Material for this exercise below:

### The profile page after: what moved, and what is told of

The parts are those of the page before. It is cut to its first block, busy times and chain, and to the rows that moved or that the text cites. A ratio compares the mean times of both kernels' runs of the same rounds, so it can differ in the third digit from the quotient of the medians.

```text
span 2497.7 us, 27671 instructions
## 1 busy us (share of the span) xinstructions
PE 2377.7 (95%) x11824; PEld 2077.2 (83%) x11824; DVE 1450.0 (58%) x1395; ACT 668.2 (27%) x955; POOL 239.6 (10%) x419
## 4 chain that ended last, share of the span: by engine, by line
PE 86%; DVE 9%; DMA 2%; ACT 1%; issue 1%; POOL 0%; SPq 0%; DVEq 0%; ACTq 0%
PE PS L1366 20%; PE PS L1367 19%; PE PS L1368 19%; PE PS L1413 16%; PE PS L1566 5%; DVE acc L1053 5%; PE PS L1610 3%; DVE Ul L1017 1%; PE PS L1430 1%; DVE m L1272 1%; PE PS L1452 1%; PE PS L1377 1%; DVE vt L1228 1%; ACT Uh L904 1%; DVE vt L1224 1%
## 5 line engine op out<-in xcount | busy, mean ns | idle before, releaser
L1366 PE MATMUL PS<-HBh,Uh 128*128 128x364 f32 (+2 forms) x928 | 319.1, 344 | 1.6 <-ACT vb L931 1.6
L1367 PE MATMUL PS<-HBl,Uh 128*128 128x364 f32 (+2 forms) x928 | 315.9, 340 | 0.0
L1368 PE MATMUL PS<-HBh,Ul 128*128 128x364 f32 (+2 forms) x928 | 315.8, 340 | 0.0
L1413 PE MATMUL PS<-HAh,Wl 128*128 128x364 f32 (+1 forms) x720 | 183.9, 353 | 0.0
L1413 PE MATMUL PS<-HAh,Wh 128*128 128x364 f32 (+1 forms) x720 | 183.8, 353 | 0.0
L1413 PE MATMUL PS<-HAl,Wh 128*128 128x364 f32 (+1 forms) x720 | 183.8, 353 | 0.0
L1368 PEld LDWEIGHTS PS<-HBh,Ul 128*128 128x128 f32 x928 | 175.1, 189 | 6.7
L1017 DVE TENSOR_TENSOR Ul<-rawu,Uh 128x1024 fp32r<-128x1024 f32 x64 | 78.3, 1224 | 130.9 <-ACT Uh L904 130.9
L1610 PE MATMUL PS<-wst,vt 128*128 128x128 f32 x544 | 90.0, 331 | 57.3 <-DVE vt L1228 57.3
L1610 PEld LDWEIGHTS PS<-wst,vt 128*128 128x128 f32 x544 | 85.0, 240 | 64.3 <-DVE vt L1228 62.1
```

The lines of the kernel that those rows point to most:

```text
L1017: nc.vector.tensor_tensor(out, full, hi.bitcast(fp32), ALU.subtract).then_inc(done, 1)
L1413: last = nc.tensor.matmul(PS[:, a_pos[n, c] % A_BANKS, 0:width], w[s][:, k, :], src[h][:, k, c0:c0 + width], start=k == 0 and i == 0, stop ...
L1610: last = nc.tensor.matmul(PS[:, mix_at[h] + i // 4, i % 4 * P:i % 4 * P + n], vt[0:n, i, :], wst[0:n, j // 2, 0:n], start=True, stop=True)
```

End of Material for this exercise.

* _Your instructions_: The required answer is the complete data, repeated exactly.

* _Output of the task_:
### The profile page after: what moved, and what is told of

The parts are those of the page before. It is cut to its first block, busy times and chain, and to the rows that moved or that the text cites. A ratio compares the mean times of both kernels' runs of the same rounds, so it can differ in the third digit from the quotient of the medians.

```text
span 2497.7 us, 27671 instructions
## 1 busy us (share of the span) xinstructions
PE 2377.7 (95%) x11824; PEld 2077.2 (83%) x11824; DVE 1450.0 (58%) x1395; ACT 668.2 (27%) x955; POOL 239.6 (10%) x419
## 4 chain that ended last, share of the span: by engine, by line
PE 86%; DVE 9%; DMA 2%; ACT 1%; issue 1%; POOL 0%; SPq 0%; DVEq 0%; ACTq 0%
PE PS L1366 20%; PE PS L1367 19%; PE PS L1368 19%; PE PS L1413 16%; PE PS L1566 5%; DVE acc L1053 5%; PE PS L1610 3%; DVE Ul L1017 1%; PE PS L1430 1%; DVE m L1272 1%; PE PS L1452 1%; PE PS L1377 1%; DVE vt L1228 1%; ACT Uh L904 1%; DVE vt L1224 1%
## 5 line engine op out<-in xcount | busy, mean ns | idle before, releaser
L1366 PE MATMUL PS<-HBh,Uh 128*128 128x364 f32 (+2 forms) x928 | 319.1, 344 | 1.6 <-ACT vb L931 1.6
L1367 PE MATMUL PS<-HBl,Uh 128*128 128x364 f32 (+2 forms) x928 | 315.9, 340 | 0.0
L1368 PE MATMUL PS<-HBh,Ul 128*128 128x364 f32 (+2 forms) x928 | 315.8, 340 | 0.0
L1413 PE MATMUL PS<-HAh,Wl 128*128 128x364 f32 (+1 forms) x720 | 183.9, 353 | 0.0
L1413 PE MATMUL PS<-HAh,Wh 128*128 128x364 f32 (+1 forms) x720 | 183.8, 353 | 0.0
L1413 PE MATMUL PS<-HAl,Wh 128*128 128x364 f32 (+1 forms) x720 | 183.8, 353 | 0.0
L1368 PEld LDWEIGHTS PS<-HBh,Ul 128*128 128x128 f32 x928 | 175.1, 189 | 6.7
L1017 DVE TENSOR_TENSOR Ul<-rawu,Uh 128x1024 fp32r<-128x1024 f32 x64 | 78.3, 1224 | 130.9 <-ACT Uh L904 130.9
L1610 PE MATMUL PS<-wst,vt 128*128 128x128 f32 x544 | 90.0, 331 | 57.3 <-DVE vt L1228 57.3
L1610 PEld LDWEIGHTS PS<-wst,vt 128*128 128x128 f32 x544 | 85.0, 240 | 64.3 <-DVE vt L1228 62.1
```

The lines of the kernel that those rows point to most:

```text
L1017: nc.vector.tensor_tensor(out, full, hi.bitcast(fp32), ALU.subtract).then_inc(done, 1)
L1413: last = nc.tensor.matmul(PS[:, a_pos[n, c] % A_BANKS, 0:width], w[s][:, k, :], src[h][:, k, c0:c0 + width], start=k == 0 and i == 0, stop ...
L1610: last = nc.tensor.matmul(PS[:, mix_at[h] + i // 4, i % 4 * P:i % 4 * P + n], vt[0:n, i, :], wst[0:n, j // 2, 0:n], start=True, stop=True)
```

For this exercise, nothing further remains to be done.